Exercise instructions:
Lines in the records below that contain the word "logit" must each be copied.

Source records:
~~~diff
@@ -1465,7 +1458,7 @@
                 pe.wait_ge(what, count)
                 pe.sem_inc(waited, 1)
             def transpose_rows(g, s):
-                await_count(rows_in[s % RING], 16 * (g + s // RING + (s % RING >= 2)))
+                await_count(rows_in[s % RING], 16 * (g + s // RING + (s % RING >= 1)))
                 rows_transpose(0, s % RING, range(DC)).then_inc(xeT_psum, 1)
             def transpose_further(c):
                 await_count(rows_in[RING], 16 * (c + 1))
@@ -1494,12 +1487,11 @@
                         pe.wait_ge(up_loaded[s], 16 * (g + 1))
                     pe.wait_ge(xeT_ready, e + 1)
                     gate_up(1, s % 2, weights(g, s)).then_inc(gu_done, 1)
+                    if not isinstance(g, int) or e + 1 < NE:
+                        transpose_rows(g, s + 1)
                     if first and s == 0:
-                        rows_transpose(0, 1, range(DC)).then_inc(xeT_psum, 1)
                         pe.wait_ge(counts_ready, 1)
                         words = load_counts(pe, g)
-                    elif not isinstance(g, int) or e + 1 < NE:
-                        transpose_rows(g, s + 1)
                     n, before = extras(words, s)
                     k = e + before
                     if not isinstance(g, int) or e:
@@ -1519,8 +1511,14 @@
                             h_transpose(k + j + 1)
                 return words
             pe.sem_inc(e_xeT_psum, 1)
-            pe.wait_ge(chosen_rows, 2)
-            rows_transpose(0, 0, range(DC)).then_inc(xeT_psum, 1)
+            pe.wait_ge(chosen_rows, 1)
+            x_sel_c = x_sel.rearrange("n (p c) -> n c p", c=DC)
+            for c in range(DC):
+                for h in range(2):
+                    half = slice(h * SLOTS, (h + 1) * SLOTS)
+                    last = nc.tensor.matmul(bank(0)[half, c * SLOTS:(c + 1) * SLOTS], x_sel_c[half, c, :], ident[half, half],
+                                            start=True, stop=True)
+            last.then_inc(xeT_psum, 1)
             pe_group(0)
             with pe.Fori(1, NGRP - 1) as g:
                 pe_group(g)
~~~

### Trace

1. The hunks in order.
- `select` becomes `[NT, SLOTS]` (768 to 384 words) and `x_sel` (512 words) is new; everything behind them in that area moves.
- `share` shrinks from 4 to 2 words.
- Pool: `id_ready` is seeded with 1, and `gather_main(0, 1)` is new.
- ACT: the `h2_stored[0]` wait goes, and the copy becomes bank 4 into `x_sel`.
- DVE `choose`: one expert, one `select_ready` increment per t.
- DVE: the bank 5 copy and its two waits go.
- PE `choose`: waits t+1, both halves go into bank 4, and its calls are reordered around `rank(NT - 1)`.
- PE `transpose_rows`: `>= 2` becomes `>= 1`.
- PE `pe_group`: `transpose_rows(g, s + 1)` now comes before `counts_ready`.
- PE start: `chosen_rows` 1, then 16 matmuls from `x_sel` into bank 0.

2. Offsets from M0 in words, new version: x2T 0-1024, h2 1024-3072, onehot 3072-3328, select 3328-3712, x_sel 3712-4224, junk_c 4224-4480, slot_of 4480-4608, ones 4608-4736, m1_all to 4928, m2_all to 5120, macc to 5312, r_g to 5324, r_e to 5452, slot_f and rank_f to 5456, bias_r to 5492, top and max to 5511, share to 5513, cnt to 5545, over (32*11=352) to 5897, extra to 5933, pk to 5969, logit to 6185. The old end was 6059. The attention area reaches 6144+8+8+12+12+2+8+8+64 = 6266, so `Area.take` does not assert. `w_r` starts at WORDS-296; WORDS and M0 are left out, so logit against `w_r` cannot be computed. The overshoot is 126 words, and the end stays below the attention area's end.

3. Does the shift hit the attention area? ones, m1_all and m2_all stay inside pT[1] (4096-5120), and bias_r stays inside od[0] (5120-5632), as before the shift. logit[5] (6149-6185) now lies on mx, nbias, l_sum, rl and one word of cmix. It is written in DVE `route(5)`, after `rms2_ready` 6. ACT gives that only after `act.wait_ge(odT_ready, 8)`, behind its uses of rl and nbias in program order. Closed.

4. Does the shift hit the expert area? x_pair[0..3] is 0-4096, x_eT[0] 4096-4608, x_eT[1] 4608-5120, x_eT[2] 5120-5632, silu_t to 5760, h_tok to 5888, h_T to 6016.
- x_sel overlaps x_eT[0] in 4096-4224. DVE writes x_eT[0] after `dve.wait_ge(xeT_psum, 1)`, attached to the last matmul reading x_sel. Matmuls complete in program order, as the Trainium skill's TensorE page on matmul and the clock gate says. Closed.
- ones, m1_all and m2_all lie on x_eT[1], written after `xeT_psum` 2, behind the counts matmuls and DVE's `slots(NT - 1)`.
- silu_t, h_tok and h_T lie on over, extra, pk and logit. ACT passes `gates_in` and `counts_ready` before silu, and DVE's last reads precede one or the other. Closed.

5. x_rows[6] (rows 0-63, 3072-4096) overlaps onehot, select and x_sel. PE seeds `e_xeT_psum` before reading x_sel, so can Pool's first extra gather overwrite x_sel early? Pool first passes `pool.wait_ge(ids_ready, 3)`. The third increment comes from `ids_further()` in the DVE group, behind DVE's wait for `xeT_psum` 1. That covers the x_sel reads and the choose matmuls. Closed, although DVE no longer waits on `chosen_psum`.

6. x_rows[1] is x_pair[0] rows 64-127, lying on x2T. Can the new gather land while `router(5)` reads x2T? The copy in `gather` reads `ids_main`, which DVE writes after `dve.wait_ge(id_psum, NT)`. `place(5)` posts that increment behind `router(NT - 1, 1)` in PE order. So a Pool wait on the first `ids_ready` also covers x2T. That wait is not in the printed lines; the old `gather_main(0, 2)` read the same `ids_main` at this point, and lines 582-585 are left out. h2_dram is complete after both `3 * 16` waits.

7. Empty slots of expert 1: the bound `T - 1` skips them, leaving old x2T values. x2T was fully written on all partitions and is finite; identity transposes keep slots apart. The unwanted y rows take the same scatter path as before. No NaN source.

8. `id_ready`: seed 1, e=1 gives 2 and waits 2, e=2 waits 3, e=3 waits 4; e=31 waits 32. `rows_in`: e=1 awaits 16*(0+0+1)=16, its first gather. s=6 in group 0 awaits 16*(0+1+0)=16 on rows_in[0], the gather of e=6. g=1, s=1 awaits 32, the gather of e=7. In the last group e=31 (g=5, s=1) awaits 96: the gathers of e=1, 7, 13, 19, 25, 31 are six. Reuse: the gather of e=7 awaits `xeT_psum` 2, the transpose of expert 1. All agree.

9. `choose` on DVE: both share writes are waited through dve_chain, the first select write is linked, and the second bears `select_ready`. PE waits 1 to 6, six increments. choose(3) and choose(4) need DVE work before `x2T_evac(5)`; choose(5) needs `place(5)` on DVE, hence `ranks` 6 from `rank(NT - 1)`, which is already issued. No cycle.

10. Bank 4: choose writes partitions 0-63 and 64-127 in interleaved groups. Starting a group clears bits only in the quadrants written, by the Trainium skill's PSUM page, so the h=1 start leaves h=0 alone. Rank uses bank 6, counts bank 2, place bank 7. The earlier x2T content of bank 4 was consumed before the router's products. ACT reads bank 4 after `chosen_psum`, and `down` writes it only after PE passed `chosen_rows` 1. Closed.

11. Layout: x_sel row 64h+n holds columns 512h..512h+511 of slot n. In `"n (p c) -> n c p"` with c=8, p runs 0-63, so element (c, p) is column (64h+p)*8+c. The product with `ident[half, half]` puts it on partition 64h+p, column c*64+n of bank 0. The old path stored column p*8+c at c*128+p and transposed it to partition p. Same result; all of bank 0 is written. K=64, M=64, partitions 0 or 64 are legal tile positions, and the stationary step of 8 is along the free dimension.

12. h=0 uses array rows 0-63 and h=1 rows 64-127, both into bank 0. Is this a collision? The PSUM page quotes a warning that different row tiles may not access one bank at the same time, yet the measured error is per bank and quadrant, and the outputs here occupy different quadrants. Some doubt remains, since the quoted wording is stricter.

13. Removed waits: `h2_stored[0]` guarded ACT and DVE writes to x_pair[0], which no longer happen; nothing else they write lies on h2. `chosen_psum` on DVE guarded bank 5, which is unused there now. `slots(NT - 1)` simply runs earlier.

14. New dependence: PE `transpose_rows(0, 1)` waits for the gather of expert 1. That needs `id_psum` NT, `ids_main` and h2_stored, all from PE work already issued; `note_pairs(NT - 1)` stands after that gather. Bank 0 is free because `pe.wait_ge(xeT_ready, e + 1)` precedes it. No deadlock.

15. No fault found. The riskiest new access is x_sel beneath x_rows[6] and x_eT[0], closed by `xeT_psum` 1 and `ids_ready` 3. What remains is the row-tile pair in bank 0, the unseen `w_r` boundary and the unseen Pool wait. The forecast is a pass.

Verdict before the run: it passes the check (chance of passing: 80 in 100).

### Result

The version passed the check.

Written solution:
2. Offsets from M0 in words, new version: x2T 0-1024, h2 1024-3072, onehot 3072-3328, select 3328-3712, x_sel 3712-4224, junk_c 4224-4480, slot_of 4480-4608, ones 4608-4736, m1_all to 4928, m2_all to 5120, macc to 5312, r_g to 5324, r_e to 5452, slot_f and rank_f to 5456, bias_r to 5492, top and max to 5511, share to 5513, cnt to 5545, over (32*11=352) to 5897, extra to 5933, pk to 5969, logit to 6185. The old end was 6059. The attention area reaches 6144+8+8+12+12+2+8+8+64 = 6266, so `Area.take` does not assert. `w_r` starts at WORDS-296; WORDS and M0 are left out, so logit against `w_r` cannot be computed. The overshoot is 126 words, and the end stays below the attention area's end.
3. Does the shift hit the attention area? ones, m1_all and m2_all stay inside pT[1] (4096-5120), and bias_r stays inside od[0] (5120-5632), as before the shift. logit[5] (6149-6185) now lies on mx, nbias, l_sum, rl and one word of cmix. It is written in DVE `route(5)`, after `rms2_ready` 6. ACT gives that only after `act.wait_ge(odT_ready, 8)`, behind its uses of rl and nbias in program order. Closed.
- silu_t, h_tok and h_T lie on over, extra, pk and logit. ACT passes `gates_in` and `counts_ready` before silu, and DVE's last reads precede one or the other. Closed.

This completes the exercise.